▶ _To do_: In the entries that follow, find every line containing "inside" and copy it.

(Dataset excerpts)
===============

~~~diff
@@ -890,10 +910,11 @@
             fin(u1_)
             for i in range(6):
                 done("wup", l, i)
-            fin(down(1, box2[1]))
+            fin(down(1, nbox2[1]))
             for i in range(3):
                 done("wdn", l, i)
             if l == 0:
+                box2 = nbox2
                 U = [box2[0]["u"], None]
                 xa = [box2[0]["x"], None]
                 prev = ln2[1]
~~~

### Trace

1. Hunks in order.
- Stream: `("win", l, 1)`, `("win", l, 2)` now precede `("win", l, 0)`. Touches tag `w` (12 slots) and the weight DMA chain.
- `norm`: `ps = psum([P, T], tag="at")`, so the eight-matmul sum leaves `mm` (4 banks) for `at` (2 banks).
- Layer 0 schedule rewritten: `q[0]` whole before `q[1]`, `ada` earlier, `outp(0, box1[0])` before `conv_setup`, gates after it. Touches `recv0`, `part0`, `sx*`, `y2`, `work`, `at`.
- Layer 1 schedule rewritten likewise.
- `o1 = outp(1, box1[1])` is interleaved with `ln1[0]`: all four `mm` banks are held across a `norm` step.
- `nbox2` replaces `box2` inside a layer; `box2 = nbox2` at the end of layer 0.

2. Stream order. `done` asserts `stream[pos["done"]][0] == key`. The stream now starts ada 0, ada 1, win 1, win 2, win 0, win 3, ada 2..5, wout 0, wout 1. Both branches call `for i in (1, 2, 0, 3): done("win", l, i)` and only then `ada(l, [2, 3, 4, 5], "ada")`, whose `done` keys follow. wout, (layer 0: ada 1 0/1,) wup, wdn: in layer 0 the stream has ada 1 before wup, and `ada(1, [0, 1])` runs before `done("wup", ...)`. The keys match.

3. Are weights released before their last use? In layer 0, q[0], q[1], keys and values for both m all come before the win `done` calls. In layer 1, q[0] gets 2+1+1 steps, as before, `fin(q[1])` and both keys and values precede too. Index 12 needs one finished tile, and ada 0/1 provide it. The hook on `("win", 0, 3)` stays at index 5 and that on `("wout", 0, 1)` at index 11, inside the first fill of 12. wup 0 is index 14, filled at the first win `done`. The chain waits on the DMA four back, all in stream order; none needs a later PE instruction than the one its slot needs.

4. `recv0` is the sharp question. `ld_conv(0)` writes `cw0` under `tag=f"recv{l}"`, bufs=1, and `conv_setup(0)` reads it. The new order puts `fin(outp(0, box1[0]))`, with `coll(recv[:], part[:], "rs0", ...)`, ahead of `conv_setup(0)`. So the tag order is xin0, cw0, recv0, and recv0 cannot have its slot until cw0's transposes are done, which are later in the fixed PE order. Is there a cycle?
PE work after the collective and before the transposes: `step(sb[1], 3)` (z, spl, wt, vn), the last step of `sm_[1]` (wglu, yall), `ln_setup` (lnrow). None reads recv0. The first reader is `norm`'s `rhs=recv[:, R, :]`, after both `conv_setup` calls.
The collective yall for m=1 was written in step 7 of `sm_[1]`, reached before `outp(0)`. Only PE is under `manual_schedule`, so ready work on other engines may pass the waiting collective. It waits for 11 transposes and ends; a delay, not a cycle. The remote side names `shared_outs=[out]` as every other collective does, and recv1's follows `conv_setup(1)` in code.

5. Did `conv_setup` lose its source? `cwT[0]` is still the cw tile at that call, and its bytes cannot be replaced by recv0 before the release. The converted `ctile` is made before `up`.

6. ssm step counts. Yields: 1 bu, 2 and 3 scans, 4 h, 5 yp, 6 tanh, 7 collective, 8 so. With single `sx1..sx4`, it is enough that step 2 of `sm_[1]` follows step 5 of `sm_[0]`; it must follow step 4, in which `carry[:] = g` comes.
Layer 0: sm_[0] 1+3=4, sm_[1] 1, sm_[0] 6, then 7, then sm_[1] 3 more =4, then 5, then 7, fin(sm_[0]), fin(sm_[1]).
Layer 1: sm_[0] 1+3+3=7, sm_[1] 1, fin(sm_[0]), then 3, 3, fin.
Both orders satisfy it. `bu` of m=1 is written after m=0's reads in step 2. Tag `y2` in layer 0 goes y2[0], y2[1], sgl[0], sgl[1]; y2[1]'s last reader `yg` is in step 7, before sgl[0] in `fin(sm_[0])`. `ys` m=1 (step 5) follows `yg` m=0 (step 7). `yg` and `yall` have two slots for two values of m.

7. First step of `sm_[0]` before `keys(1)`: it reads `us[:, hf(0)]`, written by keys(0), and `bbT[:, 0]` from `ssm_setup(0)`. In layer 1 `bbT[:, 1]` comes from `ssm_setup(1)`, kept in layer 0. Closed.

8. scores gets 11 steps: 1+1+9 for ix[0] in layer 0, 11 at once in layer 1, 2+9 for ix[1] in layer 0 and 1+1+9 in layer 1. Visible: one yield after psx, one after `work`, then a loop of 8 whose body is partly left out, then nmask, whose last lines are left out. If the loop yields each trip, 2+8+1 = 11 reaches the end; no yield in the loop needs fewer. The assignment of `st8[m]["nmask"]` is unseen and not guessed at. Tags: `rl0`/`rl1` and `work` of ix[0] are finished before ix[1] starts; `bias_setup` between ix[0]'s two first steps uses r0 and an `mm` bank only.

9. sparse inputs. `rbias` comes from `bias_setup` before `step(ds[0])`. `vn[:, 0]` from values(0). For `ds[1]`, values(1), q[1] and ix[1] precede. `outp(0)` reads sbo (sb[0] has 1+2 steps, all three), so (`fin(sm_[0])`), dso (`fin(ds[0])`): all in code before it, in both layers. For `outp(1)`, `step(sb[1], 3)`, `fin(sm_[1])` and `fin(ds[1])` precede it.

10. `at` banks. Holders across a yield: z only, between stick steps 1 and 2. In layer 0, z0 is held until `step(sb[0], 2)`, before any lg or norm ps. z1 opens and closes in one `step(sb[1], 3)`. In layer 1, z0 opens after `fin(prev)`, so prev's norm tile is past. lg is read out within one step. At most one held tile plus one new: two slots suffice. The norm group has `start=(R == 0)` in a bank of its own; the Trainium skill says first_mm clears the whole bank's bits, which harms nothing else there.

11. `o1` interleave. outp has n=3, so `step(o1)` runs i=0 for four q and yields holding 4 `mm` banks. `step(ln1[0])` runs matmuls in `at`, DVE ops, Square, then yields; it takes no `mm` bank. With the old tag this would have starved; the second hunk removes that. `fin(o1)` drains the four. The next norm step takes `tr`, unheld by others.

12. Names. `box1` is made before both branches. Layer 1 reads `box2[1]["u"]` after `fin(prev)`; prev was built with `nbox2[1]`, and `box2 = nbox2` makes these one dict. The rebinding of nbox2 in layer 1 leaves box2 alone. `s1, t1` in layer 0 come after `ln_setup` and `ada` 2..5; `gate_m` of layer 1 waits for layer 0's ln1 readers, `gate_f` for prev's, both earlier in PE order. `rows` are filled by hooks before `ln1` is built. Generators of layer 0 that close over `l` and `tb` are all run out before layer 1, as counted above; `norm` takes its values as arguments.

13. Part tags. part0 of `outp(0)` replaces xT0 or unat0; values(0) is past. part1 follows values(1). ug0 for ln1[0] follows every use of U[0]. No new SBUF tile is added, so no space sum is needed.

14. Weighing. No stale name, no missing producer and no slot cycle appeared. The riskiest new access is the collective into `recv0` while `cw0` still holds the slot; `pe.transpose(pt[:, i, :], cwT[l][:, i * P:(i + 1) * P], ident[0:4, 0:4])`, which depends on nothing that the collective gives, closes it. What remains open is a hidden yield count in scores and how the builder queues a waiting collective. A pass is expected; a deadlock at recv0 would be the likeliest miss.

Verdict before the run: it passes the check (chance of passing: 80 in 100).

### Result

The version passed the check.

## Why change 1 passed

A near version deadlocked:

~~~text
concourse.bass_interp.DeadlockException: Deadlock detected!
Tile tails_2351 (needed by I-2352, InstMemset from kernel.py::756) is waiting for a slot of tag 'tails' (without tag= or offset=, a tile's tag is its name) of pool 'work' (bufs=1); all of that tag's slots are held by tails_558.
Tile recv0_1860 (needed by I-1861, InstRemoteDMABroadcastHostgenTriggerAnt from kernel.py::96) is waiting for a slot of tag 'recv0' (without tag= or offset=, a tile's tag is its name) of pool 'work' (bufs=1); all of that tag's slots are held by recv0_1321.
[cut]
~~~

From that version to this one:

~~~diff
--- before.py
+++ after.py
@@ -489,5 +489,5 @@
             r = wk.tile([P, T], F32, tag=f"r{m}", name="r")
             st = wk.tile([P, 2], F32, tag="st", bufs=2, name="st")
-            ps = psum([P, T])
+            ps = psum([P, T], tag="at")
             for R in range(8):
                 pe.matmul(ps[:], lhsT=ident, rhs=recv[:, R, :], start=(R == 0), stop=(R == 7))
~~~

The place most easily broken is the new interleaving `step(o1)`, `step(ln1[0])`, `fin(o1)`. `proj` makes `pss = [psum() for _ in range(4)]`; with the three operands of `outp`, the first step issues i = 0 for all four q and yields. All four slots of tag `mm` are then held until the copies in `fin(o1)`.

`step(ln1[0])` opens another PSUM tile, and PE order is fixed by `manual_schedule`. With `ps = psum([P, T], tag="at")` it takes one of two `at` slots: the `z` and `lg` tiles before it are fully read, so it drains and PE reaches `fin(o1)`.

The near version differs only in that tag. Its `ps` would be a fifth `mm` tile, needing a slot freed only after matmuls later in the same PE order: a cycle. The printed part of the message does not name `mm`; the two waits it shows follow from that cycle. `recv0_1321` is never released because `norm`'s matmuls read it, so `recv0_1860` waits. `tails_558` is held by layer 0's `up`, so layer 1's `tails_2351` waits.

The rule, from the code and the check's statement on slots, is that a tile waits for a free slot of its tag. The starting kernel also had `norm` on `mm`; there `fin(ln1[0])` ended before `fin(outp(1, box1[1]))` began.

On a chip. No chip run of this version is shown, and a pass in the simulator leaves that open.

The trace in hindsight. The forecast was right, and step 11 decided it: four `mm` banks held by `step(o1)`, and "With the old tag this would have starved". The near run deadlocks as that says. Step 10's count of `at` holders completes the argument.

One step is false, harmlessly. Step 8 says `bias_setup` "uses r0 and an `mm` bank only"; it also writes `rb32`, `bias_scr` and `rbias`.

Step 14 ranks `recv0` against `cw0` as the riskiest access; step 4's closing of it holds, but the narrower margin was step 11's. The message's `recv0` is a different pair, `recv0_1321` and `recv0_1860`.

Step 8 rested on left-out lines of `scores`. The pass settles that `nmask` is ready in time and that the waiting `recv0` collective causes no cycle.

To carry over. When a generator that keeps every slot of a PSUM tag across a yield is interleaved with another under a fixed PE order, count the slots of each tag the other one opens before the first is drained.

===============

▶ _Output below_:
- `nbox2` replaces `box2` inside a layer; `box2 = nbox2` at the end of layer 0.
3. Are weights released before their last use? In layer 0, q[0], q[1], keys and values for both m all come before the win `done` calls. In layer 1, q[0] gets 2+1+1 steps, as before, `fin(q[1])` and both keys and values precede too. Index 12 needs one finished tile, and ada 0/1 provide it. The hook on `("win", 0, 3)` stays at index 5 and that on `("wout", 0, 1)` at index 11, inside the first fill of 12. wup 0 is index 14, filled at the first win `done`. The chain waits on the DMA four back, all in stream order; none needs a later PE instruction than the one its slot needs.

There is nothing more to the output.